[[ SOURCE INFORMATION, beginning ]]
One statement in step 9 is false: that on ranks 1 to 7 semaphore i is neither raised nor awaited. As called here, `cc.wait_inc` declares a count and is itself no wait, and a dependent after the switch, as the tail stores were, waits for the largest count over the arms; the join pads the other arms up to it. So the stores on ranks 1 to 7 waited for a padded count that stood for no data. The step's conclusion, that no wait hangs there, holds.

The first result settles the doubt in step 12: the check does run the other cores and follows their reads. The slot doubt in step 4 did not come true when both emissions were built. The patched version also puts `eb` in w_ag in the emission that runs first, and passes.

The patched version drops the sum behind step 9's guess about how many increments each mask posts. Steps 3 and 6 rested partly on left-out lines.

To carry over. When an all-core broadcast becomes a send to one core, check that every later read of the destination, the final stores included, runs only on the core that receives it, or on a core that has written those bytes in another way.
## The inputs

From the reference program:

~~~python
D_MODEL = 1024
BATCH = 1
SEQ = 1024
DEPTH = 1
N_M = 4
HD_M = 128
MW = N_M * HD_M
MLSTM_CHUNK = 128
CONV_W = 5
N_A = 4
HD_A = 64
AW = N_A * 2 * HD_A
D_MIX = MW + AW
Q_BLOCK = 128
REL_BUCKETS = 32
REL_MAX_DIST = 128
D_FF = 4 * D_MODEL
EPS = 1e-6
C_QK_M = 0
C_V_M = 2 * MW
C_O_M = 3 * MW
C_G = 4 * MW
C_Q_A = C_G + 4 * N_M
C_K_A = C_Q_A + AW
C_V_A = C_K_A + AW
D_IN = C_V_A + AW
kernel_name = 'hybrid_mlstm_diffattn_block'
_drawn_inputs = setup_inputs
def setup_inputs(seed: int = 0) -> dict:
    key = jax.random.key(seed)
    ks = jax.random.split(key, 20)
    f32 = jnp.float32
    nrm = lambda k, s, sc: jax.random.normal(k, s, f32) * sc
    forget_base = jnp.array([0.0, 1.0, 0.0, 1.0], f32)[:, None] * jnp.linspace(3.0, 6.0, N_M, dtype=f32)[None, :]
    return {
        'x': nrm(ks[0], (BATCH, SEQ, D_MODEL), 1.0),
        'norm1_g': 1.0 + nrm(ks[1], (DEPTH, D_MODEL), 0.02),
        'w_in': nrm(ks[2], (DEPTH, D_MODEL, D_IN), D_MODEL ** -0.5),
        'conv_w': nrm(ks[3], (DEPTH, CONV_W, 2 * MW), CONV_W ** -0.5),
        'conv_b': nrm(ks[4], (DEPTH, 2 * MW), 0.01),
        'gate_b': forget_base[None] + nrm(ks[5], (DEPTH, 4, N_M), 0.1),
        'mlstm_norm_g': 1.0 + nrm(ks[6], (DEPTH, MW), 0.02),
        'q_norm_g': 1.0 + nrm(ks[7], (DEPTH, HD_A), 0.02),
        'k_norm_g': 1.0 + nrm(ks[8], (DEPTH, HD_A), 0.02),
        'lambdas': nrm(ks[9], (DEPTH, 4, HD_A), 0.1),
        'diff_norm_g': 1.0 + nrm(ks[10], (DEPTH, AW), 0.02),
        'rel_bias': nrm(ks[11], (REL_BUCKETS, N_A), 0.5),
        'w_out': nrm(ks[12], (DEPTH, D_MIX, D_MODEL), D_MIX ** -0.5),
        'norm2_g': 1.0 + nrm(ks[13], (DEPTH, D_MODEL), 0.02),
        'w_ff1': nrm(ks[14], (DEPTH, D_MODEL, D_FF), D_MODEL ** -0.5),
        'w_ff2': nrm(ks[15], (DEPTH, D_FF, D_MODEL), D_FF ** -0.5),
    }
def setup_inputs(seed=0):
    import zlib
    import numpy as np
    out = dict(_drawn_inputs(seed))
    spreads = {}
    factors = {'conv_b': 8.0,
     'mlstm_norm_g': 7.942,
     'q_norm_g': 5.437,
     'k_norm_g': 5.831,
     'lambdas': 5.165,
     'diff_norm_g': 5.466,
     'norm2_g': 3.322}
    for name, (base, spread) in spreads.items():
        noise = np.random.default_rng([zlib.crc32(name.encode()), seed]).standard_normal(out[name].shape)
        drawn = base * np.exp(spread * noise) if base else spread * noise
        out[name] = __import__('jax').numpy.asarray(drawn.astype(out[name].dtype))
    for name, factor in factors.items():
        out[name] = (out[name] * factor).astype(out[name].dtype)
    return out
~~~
[[ SOURCE INFORMATION, end ]]
**DIRECTIONS:** Line for line, the material above should be repeated exactly.

**ANSWER TO THE EXERCISE:**
One statement in step 9 is false: that on ranks 1 to 7 semaphore i is neither raised nor awaited. As called here, `cc.wait_inc` declares a count and is itself no wait, and a dependent after the switch, as the tail stores were, waits for the largest count over the arms; the join pads the other arms up to it. So the stores on ranks 1 to 7 waited for a padded count that stood for no data. The step's conclusion, that no wait hangs there, holds.

The first result settles the doubt in step 12: the check does run the other cores and follows their reads. The slot doubt in step 4 did not come true when both emissions were built. The patched version also puts `eb` in w_ag in the emission that runs first, and passes.

The patched version drops the sum behind step 9's guess about how many increments each mask posts. Steps 3 and 6 rested partly on left-out lines.

To carry over. When an all-core broadcast becomes a send to one core, check that every later read of the destination, the final stores included, runs only on the core that receives it, or on a core that has written those bytes in another way.
## The inputs

From the reference program:

~~~python
D_MODEL = 1024
BATCH = 1
SEQ = 1024
DEPTH = 1
N_M = 4
HD_M = 128
MW = N_M * HD_M
MLSTM_CHUNK = 128
CONV_W = 5
N_A = 4
HD_A = 64
AW = N_A * 2 * HD_A
D_MIX = MW + AW
Q_BLOCK = 128
REL_BUCKETS = 32
REL_MAX_DIST = 128
D_FF = 4 * D_MODEL
EPS = 1e-6
C_QK_M = 0
C_V_M = 2 * MW
C_O_M = 3 * MW
C_G = 4 * MW
C_Q_A = C_G + 4 * N_M
C_K_A = C_Q_A + AW
C_V_A = C_K_A + AW
D_IN = C_V_A + AW
kernel_name = 'hybrid_mlstm_diffattn_block'
_drawn_inputs = setup_inputs
def setup_inputs(seed: int = 0) -> dict:
    key = jax.random.key(seed)
    ks = jax.random.split(key, 20)
    f32 = jnp.float32
    nrm = lambda k, s, sc: jax.random.normal(k, s, f32) * sc
    forget_base = jnp.array([0.0, 1.0, 0.0, 1.0], f32)[:, None] * jnp.linspace(3.0, 6.0, N_M, dtype=f32)[None, :]
    return {
        'x': nrm(ks[0], (BATCH, SEQ, D_MODEL), 1.0),
        'norm1_g': 1.0 + nrm(ks[1], (DEPTH, D_MODEL), 0.02),
        'w_in': nrm(ks[2], (DEPTH, D_MODEL, D_IN), D_MODEL ** -0.5),
        'conv_w': nrm(ks[3], (DEPTH, CONV_W, 2 * MW), CONV_W ** -0.5),
        'conv_b': nrm(ks[4], (DEPTH, 2 * MW), 0.01),
        'gate_b': forget_base[None] + nrm(ks[5], (DEPTH, 4, N_M), 0.1),
        'mlstm_norm_g': 1.0 + nrm(ks[6], (DEPTH, MW), 0.02),
        'q_norm_g': 1.0 + nrm(ks[7], (DEPTH, HD_A), 0.02),
        'k_norm_g': 1.0 + nrm(ks[8], (DEPTH, HD_A), 0.02),
        'lambdas': nrm(ks[9], (DEPTH, 4, HD_A), 0.1),
        'diff_norm_g': 1.0 + nrm(ks[10], (DEPTH, AW), 0.02),
        'rel_bias': nrm(ks[11], (REL_BUCKETS, N_A), 0.5),
        'w_out': nrm(ks[12], (DEPTH, D_MIX, D_MODEL), D_MIX ** -0.5),
        'norm2_g': 1.0 + nrm(ks[13], (DEPTH, D_MODEL), 0.02),
        'w_ff1': nrm(ks[14], (DEPTH, D_MODEL, D_FF), D_MODEL ** -0.5),
        'w_ff2': nrm(ks[15], (DEPTH, D_FF, D_MODEL), D_FF ** -0.5),
    }
def setup_inputs(seed=0):
    import zlib
    import numpy as np
    out = dict(_drawn_inputs(seed))
    spreads = {}
    factors = {'conv_b': 8.0,
     'mlstm_norm_g': 7.942,
     'q_norm_g': 5.437,
     'k_norm_g': 5.831,
     'lambdas': 5.165,
     'diff_norm_g': 5.466,
     'norm2_g': 3.322}
    for name, (base, spread) in spreads.items():
        noise = np.random.default_rng([zlib.crc32(name.encode()), seed]).standard_normal(out[name].shape)
        drawn = base * np.exp(spread * noise) if base else spread * noise
        out[name] = __import__('jax').numpy.asarray(drawn.astype(out[name].dtype))
    for name, factor in factors.items():
        out[name] = (out[name] * factor).astype(out[name].dtype)
    return out
~~~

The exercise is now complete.